◆ **INPUT RECORDS**
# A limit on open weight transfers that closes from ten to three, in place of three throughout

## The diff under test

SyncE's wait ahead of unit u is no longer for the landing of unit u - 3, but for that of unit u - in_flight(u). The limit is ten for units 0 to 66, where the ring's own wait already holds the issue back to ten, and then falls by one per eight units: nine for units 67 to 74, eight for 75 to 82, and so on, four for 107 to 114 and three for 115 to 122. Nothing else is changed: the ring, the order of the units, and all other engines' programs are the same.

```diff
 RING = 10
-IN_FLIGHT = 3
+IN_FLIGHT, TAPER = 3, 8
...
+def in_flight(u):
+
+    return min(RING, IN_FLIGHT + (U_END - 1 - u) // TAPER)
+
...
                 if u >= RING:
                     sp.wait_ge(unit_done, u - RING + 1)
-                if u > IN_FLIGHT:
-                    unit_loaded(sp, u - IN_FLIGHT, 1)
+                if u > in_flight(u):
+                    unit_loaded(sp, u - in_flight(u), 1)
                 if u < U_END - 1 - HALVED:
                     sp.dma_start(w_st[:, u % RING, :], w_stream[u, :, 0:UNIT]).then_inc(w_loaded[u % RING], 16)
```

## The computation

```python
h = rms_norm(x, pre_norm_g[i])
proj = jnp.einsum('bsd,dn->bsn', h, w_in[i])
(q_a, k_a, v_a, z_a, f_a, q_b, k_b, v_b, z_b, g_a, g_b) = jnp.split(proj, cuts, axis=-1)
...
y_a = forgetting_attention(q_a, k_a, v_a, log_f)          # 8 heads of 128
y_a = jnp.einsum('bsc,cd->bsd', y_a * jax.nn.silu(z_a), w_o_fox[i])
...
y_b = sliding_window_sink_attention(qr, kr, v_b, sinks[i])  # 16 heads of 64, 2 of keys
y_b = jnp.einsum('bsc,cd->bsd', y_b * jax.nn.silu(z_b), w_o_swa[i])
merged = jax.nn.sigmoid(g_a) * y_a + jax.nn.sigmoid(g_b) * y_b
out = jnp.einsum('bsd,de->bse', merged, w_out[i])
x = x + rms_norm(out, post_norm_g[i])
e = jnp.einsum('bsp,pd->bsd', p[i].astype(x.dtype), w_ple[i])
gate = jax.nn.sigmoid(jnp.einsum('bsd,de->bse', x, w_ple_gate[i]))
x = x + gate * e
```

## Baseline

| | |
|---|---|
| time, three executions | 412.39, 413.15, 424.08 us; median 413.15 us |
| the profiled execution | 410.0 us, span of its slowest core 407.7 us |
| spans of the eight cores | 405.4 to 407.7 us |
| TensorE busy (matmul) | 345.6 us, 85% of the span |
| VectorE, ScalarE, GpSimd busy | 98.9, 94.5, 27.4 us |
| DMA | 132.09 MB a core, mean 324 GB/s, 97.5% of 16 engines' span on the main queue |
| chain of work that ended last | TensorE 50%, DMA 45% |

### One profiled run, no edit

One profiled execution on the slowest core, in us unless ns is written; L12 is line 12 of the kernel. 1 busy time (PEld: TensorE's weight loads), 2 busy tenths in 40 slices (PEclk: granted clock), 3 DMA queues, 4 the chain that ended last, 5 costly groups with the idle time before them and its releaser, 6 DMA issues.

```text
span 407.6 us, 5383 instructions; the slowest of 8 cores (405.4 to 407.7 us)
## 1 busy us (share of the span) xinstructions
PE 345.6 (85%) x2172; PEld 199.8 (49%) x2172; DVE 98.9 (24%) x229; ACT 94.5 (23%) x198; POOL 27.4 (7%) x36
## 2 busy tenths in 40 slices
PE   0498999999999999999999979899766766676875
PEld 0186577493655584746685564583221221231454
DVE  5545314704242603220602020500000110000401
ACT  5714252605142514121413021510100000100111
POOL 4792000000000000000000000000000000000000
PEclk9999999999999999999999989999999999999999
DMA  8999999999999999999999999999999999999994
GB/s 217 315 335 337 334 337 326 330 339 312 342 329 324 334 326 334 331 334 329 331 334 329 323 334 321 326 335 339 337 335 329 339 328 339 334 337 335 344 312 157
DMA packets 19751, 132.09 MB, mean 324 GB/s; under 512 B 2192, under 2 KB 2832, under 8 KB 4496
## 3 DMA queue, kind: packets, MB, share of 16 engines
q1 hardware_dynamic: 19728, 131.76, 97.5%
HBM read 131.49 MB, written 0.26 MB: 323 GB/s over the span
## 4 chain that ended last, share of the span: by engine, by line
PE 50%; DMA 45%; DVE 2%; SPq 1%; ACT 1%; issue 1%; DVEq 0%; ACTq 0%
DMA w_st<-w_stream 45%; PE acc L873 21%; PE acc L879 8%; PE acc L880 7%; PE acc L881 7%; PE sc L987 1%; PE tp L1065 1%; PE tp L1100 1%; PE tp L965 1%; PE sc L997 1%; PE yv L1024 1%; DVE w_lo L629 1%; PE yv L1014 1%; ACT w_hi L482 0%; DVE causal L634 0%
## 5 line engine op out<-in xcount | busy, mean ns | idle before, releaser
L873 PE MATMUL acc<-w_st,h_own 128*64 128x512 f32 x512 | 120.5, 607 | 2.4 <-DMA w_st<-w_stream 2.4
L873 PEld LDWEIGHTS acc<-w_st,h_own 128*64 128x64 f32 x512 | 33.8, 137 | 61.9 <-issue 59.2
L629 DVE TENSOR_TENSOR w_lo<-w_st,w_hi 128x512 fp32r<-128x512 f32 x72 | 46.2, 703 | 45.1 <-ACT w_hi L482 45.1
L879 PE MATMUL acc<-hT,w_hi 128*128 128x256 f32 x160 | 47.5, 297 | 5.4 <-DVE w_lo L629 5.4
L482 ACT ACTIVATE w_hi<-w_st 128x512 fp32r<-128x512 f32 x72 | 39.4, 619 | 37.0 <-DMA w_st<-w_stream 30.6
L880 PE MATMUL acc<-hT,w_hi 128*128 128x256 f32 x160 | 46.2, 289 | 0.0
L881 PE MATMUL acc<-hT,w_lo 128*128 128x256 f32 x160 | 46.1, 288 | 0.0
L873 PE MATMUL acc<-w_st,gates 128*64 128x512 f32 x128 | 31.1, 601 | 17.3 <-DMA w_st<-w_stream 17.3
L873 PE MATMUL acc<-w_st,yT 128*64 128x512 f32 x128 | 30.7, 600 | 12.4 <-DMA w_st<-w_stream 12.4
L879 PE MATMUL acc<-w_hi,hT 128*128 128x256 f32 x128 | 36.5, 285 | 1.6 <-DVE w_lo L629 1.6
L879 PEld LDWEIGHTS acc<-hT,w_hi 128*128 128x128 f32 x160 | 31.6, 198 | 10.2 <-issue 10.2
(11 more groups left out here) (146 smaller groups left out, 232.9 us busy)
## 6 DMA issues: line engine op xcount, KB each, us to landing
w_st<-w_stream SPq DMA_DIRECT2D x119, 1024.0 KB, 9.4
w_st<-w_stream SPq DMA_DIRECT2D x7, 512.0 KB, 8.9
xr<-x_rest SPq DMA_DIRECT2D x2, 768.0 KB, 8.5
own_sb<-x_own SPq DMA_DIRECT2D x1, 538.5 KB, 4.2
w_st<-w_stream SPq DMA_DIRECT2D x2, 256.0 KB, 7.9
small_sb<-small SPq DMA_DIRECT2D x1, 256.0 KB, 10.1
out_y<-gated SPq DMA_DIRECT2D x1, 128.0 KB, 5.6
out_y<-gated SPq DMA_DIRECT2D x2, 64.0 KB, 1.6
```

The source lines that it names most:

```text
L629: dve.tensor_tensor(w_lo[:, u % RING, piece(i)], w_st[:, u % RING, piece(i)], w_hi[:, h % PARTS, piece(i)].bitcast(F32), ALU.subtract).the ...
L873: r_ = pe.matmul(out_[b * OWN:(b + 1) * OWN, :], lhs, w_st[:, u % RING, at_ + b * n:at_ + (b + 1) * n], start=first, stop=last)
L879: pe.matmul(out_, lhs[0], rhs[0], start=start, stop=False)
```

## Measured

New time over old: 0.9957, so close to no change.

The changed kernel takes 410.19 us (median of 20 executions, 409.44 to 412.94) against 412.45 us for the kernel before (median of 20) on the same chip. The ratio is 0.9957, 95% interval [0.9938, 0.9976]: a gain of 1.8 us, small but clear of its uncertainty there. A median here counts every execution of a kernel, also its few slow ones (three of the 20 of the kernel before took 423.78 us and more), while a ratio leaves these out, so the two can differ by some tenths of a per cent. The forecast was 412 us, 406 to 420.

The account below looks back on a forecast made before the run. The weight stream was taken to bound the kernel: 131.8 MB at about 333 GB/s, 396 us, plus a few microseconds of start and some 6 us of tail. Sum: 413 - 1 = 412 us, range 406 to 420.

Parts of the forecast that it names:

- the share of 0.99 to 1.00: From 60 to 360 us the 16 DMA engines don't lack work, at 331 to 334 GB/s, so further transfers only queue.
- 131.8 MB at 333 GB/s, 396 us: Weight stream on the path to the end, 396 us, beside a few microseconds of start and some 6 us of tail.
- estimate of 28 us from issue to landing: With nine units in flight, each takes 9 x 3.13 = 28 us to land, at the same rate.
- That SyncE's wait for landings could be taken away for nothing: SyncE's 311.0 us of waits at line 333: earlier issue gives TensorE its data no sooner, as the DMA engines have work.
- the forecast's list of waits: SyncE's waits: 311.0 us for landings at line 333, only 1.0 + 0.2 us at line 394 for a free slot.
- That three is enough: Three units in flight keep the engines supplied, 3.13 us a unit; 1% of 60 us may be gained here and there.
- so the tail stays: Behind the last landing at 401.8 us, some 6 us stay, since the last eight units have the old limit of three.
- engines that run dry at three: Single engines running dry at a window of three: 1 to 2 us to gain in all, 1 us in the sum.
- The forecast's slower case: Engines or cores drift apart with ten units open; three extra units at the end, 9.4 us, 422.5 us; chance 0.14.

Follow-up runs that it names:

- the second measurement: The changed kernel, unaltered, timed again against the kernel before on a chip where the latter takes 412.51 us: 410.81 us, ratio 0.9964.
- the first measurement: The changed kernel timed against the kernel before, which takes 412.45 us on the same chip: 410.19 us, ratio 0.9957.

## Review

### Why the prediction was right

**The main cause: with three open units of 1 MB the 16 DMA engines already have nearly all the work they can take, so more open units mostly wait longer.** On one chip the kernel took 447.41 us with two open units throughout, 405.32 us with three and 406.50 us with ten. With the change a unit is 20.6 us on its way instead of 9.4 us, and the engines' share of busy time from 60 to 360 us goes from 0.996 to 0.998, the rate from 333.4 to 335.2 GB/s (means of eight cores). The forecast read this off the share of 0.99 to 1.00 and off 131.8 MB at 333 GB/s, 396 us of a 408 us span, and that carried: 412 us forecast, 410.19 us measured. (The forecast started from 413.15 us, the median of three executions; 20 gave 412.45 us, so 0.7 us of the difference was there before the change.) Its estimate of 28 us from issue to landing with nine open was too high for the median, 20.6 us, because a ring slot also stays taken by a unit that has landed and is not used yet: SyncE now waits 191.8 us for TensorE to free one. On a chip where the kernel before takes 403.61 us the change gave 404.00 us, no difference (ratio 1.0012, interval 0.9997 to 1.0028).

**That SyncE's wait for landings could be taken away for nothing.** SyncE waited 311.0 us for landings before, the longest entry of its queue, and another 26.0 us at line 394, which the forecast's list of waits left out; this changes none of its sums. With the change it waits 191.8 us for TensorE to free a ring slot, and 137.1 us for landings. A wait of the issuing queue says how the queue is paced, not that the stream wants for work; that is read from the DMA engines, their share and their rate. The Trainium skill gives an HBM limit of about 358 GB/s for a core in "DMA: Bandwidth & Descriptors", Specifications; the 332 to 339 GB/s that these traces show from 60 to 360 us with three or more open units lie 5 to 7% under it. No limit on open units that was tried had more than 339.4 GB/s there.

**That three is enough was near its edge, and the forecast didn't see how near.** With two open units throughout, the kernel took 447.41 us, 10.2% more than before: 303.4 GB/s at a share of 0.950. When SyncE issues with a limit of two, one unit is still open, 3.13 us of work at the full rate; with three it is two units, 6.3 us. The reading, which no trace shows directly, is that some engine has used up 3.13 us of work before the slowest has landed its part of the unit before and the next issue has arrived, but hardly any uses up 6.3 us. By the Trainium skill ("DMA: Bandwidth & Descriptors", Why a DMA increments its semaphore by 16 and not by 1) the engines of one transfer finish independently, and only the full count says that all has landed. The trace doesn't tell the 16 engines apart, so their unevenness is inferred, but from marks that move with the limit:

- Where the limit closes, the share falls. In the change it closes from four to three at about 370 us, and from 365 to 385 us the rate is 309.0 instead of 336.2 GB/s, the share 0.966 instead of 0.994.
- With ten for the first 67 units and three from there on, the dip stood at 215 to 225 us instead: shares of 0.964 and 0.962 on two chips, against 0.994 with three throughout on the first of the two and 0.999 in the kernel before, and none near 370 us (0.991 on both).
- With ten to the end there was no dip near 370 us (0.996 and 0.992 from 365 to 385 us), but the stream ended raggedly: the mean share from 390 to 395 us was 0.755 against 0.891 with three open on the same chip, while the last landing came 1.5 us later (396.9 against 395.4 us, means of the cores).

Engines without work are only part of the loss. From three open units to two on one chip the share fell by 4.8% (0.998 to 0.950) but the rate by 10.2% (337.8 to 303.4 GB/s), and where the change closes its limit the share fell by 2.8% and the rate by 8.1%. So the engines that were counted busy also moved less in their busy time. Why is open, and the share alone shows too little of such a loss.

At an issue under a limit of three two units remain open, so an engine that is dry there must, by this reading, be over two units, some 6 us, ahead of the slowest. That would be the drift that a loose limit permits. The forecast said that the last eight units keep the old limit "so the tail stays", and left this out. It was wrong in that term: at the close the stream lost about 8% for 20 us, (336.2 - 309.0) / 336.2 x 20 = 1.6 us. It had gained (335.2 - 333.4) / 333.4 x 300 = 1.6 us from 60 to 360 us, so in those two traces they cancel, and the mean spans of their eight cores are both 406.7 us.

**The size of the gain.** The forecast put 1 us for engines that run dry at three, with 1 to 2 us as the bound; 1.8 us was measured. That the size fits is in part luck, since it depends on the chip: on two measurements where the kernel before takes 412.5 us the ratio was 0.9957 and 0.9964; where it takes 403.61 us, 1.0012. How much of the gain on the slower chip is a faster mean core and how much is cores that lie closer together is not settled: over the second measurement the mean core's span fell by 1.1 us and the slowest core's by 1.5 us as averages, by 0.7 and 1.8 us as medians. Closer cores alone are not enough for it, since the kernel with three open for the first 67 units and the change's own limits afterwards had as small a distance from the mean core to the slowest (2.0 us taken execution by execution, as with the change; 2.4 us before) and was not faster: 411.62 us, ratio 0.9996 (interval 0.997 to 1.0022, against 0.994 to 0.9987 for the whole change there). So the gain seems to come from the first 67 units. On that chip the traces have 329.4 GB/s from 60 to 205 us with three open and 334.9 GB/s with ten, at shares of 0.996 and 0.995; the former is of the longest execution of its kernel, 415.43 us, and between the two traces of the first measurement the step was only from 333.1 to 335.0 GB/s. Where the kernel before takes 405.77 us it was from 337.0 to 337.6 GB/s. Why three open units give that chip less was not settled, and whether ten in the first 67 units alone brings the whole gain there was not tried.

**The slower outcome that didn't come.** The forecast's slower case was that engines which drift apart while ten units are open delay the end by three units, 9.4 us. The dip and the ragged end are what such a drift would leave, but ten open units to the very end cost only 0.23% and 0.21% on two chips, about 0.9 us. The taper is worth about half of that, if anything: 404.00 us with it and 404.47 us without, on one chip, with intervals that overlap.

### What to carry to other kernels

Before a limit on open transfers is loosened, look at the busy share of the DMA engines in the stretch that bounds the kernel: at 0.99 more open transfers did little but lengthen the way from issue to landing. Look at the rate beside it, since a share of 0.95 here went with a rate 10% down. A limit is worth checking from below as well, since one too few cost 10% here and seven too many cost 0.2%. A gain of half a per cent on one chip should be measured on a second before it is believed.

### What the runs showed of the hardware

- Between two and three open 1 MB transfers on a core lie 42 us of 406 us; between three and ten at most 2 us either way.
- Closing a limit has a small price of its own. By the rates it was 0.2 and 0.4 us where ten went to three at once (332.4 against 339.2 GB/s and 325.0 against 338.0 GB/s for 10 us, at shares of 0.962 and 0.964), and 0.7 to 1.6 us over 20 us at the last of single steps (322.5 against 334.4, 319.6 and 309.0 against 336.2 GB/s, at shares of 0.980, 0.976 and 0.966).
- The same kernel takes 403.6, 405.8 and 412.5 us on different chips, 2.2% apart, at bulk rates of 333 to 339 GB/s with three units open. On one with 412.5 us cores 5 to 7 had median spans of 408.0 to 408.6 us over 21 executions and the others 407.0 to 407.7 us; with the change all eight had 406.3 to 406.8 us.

◆ **WORK TO COMPLETE**
Sift the material for lines that include the word "LDWEIGHTS", and copy each one.

◆ **SOLVED EXERCISE**
L873 PEld LDWEIGHTS acc<-w_st,h_own 128*64 128x64 f32 x512 | 33.8, 137 | 61.9 <-issue 59.2
L879 PEld LDWEIGHTS acc<-hT,w_hi 128*128 128x128 f32 x160 | 31.6, 198 | 10.2 <-issue 10.2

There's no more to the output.